• Entries provided
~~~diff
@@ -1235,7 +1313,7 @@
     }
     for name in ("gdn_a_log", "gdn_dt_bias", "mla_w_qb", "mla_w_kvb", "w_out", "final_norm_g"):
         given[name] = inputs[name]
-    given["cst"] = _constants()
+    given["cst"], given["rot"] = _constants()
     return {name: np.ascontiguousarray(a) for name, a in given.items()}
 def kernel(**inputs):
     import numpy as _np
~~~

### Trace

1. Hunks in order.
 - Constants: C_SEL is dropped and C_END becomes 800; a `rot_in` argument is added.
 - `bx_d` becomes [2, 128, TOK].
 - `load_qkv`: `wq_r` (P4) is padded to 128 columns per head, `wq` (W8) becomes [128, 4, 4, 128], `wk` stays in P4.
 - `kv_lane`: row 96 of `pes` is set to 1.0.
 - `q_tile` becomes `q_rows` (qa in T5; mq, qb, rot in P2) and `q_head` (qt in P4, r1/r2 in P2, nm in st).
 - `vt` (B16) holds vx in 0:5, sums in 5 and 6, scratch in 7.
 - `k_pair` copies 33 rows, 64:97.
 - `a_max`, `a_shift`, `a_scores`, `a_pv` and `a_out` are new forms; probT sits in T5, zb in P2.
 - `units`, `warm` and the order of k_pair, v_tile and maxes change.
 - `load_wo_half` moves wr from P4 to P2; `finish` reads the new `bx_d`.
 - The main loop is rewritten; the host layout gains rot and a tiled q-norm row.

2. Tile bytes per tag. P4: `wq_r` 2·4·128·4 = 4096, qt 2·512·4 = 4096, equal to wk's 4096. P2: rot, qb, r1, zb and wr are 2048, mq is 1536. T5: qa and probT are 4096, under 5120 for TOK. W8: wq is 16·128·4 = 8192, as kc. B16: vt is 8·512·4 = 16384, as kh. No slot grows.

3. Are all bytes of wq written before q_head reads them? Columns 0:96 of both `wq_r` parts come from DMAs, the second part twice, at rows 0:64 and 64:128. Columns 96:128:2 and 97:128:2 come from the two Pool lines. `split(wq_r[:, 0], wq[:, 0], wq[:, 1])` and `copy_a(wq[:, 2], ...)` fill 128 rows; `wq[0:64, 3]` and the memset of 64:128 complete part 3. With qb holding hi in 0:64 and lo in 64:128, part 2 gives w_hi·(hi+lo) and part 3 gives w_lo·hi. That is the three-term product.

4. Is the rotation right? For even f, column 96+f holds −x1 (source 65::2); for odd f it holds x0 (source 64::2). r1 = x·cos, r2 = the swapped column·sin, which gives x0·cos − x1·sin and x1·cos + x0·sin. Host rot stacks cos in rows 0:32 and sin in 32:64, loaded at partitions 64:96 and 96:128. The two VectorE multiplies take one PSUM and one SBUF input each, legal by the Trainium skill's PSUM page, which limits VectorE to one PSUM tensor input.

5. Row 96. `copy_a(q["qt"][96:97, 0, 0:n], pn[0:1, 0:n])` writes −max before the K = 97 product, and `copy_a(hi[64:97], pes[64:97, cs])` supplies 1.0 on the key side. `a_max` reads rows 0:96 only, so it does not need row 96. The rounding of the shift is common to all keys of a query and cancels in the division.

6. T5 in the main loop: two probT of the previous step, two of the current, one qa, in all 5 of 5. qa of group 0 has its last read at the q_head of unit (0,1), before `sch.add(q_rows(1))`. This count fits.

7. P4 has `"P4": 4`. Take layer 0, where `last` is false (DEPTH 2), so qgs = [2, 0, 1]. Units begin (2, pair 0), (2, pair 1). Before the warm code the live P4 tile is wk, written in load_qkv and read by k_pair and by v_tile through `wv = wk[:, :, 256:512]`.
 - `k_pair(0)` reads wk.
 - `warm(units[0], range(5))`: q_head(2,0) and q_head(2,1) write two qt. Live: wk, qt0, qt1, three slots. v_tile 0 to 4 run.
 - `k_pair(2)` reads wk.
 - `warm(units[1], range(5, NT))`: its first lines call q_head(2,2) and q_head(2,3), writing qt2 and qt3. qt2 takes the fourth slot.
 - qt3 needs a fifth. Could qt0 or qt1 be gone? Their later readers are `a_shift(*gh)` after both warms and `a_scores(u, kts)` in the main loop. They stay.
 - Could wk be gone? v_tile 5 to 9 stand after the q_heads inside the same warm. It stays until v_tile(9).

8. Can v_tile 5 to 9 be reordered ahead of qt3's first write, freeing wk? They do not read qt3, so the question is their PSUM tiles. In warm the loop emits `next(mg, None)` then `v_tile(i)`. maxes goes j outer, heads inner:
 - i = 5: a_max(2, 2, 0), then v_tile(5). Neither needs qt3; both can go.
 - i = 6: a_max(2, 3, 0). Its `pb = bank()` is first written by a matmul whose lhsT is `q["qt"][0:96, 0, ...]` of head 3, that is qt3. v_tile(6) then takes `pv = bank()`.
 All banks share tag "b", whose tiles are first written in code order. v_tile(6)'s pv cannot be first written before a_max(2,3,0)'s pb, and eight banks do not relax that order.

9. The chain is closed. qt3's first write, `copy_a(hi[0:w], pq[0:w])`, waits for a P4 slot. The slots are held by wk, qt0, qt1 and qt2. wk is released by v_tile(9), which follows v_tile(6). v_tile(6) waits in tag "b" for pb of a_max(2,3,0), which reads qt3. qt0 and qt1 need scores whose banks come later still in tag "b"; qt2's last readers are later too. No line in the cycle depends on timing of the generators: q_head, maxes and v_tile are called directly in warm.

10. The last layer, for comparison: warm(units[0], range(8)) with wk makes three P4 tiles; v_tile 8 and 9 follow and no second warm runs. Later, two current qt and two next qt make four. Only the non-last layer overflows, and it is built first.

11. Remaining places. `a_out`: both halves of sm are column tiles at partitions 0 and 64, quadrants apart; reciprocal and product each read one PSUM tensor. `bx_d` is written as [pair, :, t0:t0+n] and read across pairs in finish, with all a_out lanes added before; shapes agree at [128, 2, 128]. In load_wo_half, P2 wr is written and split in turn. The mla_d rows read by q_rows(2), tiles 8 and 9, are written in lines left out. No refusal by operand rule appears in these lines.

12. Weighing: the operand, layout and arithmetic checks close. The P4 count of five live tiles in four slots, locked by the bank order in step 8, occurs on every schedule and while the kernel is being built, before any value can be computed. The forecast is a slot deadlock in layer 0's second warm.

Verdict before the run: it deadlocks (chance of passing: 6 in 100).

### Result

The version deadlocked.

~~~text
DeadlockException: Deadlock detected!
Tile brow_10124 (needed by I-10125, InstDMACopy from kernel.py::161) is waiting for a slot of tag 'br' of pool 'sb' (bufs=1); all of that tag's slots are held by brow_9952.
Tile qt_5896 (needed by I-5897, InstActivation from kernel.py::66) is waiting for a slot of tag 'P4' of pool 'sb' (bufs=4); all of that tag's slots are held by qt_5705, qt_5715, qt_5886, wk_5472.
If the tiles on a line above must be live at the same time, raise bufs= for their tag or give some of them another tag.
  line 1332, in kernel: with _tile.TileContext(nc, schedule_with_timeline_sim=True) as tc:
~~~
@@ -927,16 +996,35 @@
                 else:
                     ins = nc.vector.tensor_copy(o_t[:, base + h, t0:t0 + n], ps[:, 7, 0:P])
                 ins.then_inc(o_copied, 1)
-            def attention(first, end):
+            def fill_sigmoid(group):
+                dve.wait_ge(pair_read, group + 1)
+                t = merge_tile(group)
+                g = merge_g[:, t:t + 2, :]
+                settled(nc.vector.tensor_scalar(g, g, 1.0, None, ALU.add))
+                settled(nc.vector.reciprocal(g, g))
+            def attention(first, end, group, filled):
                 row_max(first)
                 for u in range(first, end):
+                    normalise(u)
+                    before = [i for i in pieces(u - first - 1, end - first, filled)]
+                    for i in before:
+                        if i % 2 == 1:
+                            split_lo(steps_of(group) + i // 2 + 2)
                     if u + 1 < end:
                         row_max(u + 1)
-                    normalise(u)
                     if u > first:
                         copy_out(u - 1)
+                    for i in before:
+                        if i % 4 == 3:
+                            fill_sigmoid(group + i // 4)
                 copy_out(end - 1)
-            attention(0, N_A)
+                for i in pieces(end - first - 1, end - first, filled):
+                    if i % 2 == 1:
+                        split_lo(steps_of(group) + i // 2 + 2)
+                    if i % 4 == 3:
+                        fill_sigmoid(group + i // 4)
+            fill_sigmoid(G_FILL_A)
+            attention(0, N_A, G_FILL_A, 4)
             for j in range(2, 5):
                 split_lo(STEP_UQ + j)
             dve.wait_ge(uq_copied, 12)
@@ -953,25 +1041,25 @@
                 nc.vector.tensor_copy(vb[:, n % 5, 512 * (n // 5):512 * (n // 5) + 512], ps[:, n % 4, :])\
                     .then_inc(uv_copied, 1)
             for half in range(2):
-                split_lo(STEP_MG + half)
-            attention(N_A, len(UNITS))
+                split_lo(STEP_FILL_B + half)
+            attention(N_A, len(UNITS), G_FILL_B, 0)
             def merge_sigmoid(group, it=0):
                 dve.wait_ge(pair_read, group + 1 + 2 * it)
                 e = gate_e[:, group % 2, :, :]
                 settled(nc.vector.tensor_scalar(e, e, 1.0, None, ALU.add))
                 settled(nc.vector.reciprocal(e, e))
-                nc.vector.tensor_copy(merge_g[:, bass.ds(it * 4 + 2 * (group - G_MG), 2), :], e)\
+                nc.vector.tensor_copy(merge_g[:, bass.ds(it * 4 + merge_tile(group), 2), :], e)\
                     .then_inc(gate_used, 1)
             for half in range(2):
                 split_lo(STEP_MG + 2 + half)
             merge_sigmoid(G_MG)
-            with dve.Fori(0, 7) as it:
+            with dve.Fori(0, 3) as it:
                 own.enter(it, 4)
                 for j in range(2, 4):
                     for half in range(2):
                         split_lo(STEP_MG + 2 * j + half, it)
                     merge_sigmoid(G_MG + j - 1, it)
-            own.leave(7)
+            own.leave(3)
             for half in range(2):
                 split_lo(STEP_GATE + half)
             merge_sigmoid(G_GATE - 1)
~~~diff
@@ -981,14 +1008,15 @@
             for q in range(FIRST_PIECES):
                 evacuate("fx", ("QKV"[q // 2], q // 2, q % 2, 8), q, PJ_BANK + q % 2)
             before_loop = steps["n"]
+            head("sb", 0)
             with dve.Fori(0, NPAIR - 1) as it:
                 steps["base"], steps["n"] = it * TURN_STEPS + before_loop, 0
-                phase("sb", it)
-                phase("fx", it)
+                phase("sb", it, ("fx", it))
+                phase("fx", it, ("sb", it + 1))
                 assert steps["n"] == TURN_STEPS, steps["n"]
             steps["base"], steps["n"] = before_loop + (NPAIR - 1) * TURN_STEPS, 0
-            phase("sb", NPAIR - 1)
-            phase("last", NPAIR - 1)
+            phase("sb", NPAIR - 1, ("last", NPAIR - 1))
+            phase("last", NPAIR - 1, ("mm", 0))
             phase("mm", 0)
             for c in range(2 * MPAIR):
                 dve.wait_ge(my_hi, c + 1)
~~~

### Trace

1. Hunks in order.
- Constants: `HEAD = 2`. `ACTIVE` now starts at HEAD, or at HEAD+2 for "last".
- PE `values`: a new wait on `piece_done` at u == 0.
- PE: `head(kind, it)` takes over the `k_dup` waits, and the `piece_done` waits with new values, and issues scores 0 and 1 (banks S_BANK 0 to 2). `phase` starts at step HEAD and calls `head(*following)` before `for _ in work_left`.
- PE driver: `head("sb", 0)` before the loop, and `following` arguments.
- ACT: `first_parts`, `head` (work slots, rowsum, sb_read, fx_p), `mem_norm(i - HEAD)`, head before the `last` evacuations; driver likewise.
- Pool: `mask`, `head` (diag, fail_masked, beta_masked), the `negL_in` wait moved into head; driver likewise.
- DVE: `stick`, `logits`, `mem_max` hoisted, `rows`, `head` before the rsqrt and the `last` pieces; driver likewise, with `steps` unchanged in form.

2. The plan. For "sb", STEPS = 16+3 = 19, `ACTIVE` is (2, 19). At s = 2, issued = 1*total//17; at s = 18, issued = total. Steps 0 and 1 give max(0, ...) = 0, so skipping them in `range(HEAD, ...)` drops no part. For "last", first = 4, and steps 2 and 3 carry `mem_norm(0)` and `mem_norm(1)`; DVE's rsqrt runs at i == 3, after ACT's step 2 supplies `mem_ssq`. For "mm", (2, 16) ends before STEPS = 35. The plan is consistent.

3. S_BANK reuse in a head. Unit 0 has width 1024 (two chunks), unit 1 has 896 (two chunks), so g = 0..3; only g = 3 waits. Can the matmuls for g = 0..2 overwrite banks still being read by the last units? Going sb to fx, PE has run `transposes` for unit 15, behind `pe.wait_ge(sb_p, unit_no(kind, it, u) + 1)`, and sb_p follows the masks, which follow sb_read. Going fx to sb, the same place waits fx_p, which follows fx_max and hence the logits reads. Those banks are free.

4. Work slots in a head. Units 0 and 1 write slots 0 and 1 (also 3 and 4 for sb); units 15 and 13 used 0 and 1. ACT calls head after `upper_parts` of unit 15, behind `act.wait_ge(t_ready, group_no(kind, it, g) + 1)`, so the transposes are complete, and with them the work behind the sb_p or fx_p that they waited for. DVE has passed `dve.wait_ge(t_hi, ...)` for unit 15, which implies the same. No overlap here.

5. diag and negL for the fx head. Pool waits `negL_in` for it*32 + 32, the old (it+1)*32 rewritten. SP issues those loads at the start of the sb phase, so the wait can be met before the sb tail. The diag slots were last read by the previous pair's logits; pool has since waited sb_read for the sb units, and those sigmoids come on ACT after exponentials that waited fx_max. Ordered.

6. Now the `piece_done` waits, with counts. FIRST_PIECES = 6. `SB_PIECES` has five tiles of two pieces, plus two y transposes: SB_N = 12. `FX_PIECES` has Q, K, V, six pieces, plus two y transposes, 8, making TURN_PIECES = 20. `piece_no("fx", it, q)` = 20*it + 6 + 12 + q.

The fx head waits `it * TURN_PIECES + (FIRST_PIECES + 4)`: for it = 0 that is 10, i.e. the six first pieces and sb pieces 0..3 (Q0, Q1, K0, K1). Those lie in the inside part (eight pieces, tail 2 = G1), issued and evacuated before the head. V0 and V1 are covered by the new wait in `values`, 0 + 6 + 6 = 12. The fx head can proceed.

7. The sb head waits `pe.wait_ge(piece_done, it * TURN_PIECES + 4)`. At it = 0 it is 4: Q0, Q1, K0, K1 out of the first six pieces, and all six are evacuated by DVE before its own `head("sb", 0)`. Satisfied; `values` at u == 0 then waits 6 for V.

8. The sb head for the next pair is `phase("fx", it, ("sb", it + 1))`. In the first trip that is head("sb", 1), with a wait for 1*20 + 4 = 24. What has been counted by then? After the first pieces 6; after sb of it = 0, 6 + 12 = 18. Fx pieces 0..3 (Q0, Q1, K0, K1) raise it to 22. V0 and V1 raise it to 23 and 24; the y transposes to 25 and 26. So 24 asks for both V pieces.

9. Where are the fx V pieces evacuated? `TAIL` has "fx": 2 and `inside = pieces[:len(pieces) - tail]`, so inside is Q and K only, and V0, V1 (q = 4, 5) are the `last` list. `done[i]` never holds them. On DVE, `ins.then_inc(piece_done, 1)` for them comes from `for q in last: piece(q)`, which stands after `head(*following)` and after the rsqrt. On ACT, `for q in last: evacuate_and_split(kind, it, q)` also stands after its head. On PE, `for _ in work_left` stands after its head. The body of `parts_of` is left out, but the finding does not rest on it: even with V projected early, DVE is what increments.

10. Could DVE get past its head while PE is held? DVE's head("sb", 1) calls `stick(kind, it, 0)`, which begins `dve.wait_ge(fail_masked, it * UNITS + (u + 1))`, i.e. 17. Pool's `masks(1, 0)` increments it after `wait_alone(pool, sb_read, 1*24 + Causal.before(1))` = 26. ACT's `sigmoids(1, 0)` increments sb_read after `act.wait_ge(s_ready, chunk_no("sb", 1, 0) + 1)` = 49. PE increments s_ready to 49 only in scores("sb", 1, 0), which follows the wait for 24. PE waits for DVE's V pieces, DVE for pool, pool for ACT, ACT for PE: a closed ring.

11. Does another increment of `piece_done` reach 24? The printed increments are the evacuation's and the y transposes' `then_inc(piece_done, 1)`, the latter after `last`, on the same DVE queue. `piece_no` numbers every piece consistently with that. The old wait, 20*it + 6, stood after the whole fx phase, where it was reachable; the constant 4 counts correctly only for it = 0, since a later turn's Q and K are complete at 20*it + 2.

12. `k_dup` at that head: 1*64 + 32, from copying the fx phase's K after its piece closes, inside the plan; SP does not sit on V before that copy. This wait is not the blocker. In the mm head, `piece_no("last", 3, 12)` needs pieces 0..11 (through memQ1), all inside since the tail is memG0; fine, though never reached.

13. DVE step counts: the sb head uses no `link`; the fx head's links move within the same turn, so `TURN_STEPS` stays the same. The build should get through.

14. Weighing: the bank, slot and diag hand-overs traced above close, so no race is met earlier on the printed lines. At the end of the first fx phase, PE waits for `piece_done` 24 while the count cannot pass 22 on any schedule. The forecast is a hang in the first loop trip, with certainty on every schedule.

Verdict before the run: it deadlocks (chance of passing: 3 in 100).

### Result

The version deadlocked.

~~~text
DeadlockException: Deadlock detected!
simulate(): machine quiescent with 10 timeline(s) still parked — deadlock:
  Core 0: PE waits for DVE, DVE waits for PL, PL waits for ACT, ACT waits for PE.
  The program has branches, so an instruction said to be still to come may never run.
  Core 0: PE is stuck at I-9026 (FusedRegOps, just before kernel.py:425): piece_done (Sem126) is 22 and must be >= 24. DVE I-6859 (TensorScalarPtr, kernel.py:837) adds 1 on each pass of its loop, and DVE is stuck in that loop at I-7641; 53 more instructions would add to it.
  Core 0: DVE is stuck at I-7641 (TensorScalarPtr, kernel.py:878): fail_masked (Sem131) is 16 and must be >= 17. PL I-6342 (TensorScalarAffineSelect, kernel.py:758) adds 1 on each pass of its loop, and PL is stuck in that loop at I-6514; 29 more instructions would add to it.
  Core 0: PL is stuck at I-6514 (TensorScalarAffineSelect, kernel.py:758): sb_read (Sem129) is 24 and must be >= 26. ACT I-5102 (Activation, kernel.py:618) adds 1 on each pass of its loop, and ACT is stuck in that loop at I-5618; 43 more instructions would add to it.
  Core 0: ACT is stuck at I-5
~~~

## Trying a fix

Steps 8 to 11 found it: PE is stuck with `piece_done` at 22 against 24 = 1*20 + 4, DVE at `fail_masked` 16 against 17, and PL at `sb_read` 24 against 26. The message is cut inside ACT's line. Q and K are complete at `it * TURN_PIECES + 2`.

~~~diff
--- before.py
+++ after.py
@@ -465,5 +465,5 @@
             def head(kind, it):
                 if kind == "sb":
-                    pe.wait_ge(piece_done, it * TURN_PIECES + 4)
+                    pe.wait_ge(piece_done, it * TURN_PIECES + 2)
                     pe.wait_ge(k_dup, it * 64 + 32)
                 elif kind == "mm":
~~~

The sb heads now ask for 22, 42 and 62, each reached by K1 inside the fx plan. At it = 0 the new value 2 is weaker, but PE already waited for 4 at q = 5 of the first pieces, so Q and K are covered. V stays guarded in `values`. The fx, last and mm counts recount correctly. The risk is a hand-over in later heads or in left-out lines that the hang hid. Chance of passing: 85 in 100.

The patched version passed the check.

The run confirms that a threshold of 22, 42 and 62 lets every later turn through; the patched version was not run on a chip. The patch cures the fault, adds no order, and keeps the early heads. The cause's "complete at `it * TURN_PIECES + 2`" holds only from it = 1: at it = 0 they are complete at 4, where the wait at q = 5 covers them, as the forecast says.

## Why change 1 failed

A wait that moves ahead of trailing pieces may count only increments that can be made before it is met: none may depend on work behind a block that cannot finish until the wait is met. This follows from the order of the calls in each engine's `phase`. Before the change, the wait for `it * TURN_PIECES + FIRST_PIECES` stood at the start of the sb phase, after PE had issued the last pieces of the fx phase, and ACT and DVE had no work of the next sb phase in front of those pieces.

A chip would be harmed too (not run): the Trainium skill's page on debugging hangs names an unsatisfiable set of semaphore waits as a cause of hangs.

• Goal of the exercise
What is asked for is an exact copy of the lines above from the one containing "- i = 6: a_max(2, 3, 0)." through the one containing "11. Remaining places.", and only those.

• Output of the task
 - i = 6: a_max(2, 3, 0). Its `pb = bank()` is first written by a matmul whose lhsT is `q["qt"][0:96, 0, ...]` of head 3, that is qt3. v_tile(6) then takes `pv = bank()`.
 All banks share tag "b", whose tiles are first written in code order. v_tile(6)'s pv cannot be first written before a_max(2,3,0)'s pb, and eight banks do not relax that order.

9. The chain is closed. qt3's first write, `copy_a(hi[0:w], pq[0:w])`, waits for a P4 slot. The slots are held by wk, qt0, qt1 and qt2. wk is released by v_tile(9), which follows v_tile(6). v_tile(6) waits in tag "b" for pb of a_max(2,3,0), which reads qt3. qt0 and qt1 need scores whose banks come later still in tag "b"; qt2's last readers are later too. No line in the cycle depends on timing of the generators: q_head, maxes and v_tile are called directly in warm.

10. The last layer, for comparison: warm(units[0], range(8)) with wk makes three P4 tiles; v_tile 8 and 9 follow and no second warm runs. Later, two current qt and two next qt make four. Only the non-last layer overflows, and it is built first.

11. Remaining places. `a_out`: both halves of sm are column tiles at partitions 0 and 64, quadrants apart; reciprocal and product each read one PSUM tensor. `bx_d` is written as [pair, :, t0:t0+n] and read across pairs in finish, with all a_out lanes added before; shapes agree at [128, 2, 128]. In load_wo_half, P2 wr is written and split in turn. The mla_d rows read by q_rows(2), tiles 8 and 9, are written in lines left out. No refusal by operand rule appears in these lines.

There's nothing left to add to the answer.